(Records):

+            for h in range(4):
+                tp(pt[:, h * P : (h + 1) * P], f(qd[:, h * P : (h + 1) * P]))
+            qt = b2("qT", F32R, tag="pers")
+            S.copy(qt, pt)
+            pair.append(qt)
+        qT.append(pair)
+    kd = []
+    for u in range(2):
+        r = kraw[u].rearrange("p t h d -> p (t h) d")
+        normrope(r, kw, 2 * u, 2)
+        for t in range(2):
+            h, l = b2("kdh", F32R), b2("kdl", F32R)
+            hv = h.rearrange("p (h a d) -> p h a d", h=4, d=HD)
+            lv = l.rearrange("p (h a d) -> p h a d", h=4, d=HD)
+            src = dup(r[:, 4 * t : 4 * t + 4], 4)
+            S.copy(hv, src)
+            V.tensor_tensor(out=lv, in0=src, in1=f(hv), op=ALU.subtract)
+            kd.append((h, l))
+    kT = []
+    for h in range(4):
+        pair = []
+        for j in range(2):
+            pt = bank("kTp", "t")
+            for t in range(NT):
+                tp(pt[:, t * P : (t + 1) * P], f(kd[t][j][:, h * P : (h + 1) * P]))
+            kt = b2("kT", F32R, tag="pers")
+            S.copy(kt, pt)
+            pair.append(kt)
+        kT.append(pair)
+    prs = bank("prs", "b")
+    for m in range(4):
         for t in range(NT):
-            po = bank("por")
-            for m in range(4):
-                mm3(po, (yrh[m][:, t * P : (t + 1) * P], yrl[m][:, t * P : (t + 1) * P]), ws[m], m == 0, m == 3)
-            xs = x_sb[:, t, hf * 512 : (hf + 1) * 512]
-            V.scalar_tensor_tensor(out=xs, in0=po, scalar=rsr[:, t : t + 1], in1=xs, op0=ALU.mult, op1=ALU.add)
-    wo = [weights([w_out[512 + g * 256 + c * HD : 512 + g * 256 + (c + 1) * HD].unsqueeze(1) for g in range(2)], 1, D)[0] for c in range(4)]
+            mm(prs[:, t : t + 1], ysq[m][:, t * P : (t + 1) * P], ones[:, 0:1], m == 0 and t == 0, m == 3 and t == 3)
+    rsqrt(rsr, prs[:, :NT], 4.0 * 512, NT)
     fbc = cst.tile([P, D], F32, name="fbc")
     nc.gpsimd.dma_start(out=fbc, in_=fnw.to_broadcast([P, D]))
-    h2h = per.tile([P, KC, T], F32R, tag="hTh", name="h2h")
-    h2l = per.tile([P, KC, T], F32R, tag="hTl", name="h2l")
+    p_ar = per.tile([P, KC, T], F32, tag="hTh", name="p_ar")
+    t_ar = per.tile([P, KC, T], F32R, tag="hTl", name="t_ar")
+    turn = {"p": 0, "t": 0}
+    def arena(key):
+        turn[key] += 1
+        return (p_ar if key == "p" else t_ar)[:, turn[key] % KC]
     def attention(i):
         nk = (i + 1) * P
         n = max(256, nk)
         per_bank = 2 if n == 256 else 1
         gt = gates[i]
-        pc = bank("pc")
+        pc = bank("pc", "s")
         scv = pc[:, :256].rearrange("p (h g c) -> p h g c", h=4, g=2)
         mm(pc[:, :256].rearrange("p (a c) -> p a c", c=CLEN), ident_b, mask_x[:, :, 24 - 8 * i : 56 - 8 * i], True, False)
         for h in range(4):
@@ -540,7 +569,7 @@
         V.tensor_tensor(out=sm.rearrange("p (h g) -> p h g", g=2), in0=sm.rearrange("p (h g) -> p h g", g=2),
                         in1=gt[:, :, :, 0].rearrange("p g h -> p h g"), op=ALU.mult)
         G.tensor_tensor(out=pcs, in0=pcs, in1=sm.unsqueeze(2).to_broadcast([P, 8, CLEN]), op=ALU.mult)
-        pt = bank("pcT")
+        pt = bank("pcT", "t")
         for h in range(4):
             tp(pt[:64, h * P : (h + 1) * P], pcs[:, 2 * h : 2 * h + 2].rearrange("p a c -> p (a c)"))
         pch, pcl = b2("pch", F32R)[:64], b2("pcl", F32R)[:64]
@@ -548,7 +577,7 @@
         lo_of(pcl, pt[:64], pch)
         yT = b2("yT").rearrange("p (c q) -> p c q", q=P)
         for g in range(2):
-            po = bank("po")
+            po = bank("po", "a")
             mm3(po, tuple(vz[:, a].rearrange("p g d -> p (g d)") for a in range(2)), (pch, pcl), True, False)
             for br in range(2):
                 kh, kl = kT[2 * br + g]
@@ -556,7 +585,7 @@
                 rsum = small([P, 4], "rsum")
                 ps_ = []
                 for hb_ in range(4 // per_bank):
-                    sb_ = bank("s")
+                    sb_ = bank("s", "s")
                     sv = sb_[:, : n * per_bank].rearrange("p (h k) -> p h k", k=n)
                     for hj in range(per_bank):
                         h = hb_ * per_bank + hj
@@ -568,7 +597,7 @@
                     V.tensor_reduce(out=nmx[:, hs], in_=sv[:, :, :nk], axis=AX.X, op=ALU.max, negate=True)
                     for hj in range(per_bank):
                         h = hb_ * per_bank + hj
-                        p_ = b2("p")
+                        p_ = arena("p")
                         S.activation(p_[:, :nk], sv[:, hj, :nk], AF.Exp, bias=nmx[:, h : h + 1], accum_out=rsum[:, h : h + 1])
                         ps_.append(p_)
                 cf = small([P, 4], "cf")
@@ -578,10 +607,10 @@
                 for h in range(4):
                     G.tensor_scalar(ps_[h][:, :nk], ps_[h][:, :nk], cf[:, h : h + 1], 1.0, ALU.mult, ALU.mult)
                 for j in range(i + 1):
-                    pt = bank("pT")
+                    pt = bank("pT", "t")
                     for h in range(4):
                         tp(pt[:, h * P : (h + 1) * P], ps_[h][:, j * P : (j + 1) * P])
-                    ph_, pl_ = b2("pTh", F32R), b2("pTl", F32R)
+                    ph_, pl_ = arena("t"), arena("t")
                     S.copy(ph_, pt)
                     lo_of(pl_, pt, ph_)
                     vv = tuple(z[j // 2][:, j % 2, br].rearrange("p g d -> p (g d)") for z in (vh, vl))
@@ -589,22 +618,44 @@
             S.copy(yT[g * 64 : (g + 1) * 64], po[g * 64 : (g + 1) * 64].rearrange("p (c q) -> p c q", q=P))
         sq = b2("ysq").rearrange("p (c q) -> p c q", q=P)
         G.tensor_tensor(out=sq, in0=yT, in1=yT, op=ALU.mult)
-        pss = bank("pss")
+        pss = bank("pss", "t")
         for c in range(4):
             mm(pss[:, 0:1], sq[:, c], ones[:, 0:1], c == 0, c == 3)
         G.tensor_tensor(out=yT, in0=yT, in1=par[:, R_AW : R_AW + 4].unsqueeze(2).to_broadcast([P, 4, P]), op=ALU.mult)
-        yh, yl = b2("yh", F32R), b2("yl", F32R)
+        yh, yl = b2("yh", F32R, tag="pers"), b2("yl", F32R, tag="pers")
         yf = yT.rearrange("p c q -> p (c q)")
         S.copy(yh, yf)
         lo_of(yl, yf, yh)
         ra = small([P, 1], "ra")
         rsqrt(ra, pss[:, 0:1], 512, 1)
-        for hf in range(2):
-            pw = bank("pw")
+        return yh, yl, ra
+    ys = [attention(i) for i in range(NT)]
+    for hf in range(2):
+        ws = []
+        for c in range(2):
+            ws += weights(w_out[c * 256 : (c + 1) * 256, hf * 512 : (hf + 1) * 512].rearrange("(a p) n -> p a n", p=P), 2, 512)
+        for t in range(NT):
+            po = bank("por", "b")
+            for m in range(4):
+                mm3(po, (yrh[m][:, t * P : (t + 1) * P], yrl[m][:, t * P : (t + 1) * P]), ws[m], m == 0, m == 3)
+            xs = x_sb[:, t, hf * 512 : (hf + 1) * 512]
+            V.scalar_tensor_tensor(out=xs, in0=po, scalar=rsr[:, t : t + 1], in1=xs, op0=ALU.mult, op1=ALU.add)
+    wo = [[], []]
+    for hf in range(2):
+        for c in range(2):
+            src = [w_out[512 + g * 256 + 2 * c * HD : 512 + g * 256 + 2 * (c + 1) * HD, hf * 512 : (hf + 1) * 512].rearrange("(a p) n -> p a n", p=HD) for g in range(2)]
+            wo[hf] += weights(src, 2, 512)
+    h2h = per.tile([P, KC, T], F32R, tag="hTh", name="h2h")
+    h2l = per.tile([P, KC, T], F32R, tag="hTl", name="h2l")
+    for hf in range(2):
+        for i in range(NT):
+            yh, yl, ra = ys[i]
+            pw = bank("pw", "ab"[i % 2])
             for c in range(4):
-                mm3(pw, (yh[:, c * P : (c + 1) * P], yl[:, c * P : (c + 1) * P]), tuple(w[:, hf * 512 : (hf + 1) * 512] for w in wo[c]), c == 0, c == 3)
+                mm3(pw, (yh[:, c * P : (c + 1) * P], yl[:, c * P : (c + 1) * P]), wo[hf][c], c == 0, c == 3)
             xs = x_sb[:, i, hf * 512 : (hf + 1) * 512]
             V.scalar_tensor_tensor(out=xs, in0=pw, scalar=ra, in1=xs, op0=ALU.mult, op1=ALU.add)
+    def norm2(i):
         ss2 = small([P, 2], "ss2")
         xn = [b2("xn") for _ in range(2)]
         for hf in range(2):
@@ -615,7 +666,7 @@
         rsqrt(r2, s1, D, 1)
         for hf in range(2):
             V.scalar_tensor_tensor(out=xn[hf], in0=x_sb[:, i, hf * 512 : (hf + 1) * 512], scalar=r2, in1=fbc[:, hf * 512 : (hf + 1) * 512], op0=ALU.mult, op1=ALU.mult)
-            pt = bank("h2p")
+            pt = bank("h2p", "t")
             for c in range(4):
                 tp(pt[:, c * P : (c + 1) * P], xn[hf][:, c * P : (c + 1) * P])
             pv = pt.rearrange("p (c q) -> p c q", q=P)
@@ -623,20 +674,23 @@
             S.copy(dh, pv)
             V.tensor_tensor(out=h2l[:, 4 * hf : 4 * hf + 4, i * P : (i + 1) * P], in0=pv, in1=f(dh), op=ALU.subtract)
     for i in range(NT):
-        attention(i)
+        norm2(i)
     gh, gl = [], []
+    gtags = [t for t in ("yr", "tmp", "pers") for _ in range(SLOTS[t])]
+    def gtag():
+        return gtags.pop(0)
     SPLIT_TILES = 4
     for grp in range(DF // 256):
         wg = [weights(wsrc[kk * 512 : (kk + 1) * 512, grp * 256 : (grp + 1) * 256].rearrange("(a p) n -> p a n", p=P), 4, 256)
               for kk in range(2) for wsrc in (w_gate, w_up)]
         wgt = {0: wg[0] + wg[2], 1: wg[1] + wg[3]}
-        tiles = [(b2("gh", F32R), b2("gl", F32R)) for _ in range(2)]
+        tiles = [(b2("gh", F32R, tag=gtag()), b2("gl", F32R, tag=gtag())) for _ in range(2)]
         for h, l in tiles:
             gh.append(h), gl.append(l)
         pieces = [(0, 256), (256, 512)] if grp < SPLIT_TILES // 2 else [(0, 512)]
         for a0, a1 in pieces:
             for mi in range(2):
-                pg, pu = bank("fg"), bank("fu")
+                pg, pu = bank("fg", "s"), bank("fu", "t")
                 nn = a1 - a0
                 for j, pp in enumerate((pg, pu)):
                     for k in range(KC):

(Try it): Write out the material above exactly, please, from its first line up to and including the line where "in0=src, in1=f(hv), op=ALU.subtract)" appears, and stop there.

(Task result):
+            for h in range(4):
+                tp(pt[:, h * P : (h + 1) * P], f(qd[:, h * P : (h + 1) * P]))
+            qt = b2("qT", F32R, tag="pers")
+            S.copy(qt, pt)
+            pair.append(qt)
+        qT.append(pair)
+    kd = []
+    for u in range(2):
+        r = kraw[u].rearrange("p t h d -> p (t h) d")
+        normrope(r, kw, 2 * u, 2)
+        for t in range(2):
+            h, l = b2("kdh", F32R), b2("kdl", F32R)
+            hv = h.rearrange("p (h a d) -> p h a d", h=4, d=HD)
+            lv = l.rearrange("p (h a d) -> p h a d", h=4, d=HD)
+            src = dup(r[:, 4 * t : 4 * t + 4], 4)
+            S.copy(hv, src)
+            V.tensor_tensor(out=lv, in0=src, in1=f(hv), op=ALU.subtract)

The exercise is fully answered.